# [Problem requirements]
Print out the entries exactly, and include each one.

# [Provided records]
☆ ☆ ☆ ☆
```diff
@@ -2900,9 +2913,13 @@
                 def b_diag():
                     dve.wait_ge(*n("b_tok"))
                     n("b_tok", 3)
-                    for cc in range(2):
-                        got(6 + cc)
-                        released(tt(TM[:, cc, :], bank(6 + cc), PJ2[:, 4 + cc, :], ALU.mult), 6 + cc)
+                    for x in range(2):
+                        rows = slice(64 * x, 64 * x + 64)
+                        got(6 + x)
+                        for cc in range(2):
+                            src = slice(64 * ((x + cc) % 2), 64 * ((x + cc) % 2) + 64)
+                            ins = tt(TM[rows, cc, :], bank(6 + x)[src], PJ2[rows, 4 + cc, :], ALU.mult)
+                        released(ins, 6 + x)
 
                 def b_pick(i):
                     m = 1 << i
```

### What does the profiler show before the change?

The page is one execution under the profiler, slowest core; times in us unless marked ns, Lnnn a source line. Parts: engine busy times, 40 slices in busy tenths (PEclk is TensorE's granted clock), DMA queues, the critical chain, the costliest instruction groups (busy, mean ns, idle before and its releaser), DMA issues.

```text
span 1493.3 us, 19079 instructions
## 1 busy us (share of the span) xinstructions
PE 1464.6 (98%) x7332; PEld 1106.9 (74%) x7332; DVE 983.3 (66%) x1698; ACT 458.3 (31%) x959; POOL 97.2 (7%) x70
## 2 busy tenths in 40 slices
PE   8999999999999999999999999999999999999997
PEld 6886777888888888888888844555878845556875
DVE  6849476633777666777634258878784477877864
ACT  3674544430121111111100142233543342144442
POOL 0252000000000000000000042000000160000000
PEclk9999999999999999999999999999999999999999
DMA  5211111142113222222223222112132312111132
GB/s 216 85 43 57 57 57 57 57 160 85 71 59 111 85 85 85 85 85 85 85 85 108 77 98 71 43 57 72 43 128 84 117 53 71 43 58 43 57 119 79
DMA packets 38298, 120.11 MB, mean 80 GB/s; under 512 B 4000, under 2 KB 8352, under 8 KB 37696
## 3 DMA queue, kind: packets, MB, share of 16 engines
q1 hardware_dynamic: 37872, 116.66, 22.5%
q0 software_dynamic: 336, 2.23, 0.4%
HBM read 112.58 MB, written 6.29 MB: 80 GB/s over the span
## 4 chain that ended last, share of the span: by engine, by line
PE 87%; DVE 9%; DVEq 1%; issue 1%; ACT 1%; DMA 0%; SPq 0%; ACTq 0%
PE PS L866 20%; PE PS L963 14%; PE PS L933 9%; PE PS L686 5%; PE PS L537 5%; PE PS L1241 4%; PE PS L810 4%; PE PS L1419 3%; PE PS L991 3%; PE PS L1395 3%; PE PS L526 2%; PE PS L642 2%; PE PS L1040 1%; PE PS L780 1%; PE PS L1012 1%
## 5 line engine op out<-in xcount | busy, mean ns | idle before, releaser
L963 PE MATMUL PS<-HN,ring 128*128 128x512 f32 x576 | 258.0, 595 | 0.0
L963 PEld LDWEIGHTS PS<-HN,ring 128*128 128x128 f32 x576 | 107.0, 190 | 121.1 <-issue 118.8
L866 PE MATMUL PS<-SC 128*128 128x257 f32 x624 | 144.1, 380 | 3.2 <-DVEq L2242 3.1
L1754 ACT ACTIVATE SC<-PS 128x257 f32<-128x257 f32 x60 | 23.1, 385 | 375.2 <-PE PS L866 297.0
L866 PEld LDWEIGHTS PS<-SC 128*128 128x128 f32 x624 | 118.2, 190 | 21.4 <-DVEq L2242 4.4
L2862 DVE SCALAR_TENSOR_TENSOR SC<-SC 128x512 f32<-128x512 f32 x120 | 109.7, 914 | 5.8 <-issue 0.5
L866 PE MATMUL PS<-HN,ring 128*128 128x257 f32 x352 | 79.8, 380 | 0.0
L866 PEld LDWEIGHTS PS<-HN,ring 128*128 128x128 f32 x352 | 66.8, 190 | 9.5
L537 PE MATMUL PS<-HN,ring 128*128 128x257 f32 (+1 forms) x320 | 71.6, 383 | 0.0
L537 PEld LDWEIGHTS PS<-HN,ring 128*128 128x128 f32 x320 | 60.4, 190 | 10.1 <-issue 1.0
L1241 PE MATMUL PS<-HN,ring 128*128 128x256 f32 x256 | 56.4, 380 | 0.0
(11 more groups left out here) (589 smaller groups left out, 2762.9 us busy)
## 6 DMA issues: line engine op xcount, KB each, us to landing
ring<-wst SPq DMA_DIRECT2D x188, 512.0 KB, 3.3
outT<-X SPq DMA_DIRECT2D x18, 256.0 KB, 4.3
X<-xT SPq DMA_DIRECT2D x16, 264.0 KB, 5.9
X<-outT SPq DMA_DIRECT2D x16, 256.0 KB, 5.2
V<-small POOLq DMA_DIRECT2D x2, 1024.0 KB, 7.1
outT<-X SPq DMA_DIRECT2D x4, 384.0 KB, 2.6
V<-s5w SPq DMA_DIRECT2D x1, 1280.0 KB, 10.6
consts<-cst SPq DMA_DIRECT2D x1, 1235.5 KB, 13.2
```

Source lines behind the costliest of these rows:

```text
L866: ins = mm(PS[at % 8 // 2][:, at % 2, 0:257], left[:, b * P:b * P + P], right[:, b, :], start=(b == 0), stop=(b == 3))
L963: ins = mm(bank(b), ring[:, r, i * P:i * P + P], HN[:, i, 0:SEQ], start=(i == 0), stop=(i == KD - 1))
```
☆ ☆ ☆ ☆
# [Exercise solution]
```diff
@@ -2900,9 +2913,13 @@
                 def b_diag():
                     dve.wait_ge(*n("b_tok"))
                     n("b_tok", 3)
-                    for cc in range(2):
-                        got(6 + cc)
-                        released(tt(TM[:, cc, :], bank(6 + cc), PJ2[:, 4 + cc, :], ALU.mult), 6 + cc)
+                    for x in range(2):
+                        rows = slice(64 * x, 64 * x + 64)
+                        got(6 + x)
+                        for cc in range(2):
+                            src = slice(64 * ((x + cc) % 2), 64 * ((x + cc) % 2) + 64)
+                            ins = tt(TM[rows, cc, :], bank(6 + x)[src], PJ2[rows, 4 + cc, :], ALU.mult)
+                        released(ins, 6 + x)
 
                 def b_pick(i):
                     m = 1 << i
```

### What does the profiler show before the change?

The page is one execution under the profiler, slowest core; times in us unless marked ns, Lnnn a source line. Parts: engine busy times, 40 slices in busy tenths (PEclk is TensorE's granted clock), DMA queues, the critical chain, the costliest instruction groups (busy, mean ns, idle before and its releaser), DMA issues.

```text
span 1493.3 us, 19079 instructions
## 1 busy us (share of the span) xinstructions
PE 1464.6 (98%) x7332; PEld 1106.9 (74%) x7332; DVE 983.3 (66%) x1698; ACT 458.3 (31%) x959; POOL 97.2 (7%) x70
## 2 busy tenths in 40 slices
PE   8999999999999999999999999999999999999997
PEld 6886777888888888888888844555878845556875
DVE  6849476633777666777634258878784477877864
ACT  3674544430121111111100142233543342144442
POOL 0252000000000000000000042000000160000000
PEclk9999999999999999999999999999999999999999
DMA  5211111142113222222223222112132312111132
GB/s 216 85 43 57 57 57 57 57 160 85 71 59 111 85 85 85 85 85 85 85 85 108 77 98 71 43 57 72 43 128 84 117 53 71 43 58 43 57 119 79
DMA packets 38298, 120.11 MB, mean 80 GB/s; under 512 B 4000, under 2 KB 8352, under 8 KB 37696
## 3 DMA queue, kind: packets, MB, share of 16 engines
q1 hardware_dynamic: 37872, 116.66, 22.5%
q0 software_dynamic: 336, 2.23, 0.4%
HBM read 112.58 MB, written 6.29 MB: 80 GB/s over the span
## 4 chain that ended last, share of the span: by engine, by line
PE 87%; DVE 9%; DVEq 1%; issue 1%; ACT 1%; DMA 0%; SPq 0%; ACTq 0%
PE PS L866 20%; PE PS L963 14%; PE PS L933 9%; PE PS L686 5%; PE PS L537 5%; PE PS L1241 4%; PE PS L810 4%; PE PS L1419 3%; PE PS L991 3%; PE PS L1395 3%; PE PS L526 2%; PE PS L642 2%; PE PS L1040 1%; PE PS L780 1%; PE PS L1012 1%
## 5 line engine op out<-in xcount | busy, mean ns | idle before, releaser
L963 PE MATMUL PS<-HN,ring 128*128 128x512 f32 x576 | 258.0, 595 | 0.0
L963 PEld LDWEIGHTS PS<-HN,ring 128*128 128x128 f32 x576 | 107.0, 190 | 121.1 <-issue 118.8
L866 PE MATMUL PS<-SC 128*128 128x257 f32 x624 | 144.1, 380 | 3.2 <-DVEq L2242 3.1
L1754 ACT ACTIVATE SC<-PS 128x257 f32<-128x257 f32 x60 | 23.1, 385 | 375.2 <-PE PS L866 297.0
L866 PEld LDWEIGHTS PS<-SC 128*128 128x128 f32 x624 | 118.2, 190 | 21.4 <-DVEq L2242 4.4
L2862 DVE SCALAR_TENSOR_TENSOR SC<-SC 128x512 f32<-128x512 f32 x120 | 109.7, 914 | 5.8 <-issue 0.5
L866 PE MATMUL PS<-HN,ring 128*128 128x257 f32 x352 | 79.8, 380 | 0.0
L866 PEld LDWEIGHTS PS<-HN,ring 128*128 128x128 f32 x352 | 66.8, 190 | 9.5
L537 PE MATMUL PS<-HN,ring 128*128 128x257 f32 (+1 forms) x320 | 71.6, 383 | 0.0
L537 PEld LDWEIGHTS PS<-HN,ring 128*128 128x128 f32 x320 | 60.4, 190 | 10.1 <-issue 1.0
L1241 PE MATMUL PS<-HN,ring 128*128 128x256 f32 x256 | 56.4, 380 | 0.0
(11 more groups left out here) (589 smaller groups left out, 2762.9 us busy)
## 6 DMA issues: line engine op xcount, KB each, us to landing
ring<-wst SPq DMA_DIRECT2D x188, 512.0 KB, 3.3
outT<-X SPq DMA_DIRECT2D x18, 256.0 KB, 4.3
X<-xT SPq DMA_DIRECT2D x16, 264.0 KB, 5.9
X<-outT SPq DMA_DIRECT2D x16, 256.0 KB, 5.2
V<-small POOLq DMA_DIRECT2D x2, 1024.0 KB, 7.1
outT<-X SPq DMA_DIRECT2D x4, 384.0 KB, 2.6
V<-s5w SPq DMA_DIRECT2D x1, 1280.0 KB, 10.6
consts<-cst SPq DMA_DIRECT2D x1, 1235.5 KB, 13.2
```

Source lines behind the costliest of these rows:

```text
L866: ins = mm(PS[at % 8 // 2][:, at % 2, 0:257], left[:, b * P:b * P + P], right[:, b, :], start=(b == 0), stop=(b == 3))
L963: ins = mm(bank(b), ring[:, r, i * P:i * P + P], HN[:, i, 0:SEQ], start=(i == 0), stop=(i == KD - 1))
```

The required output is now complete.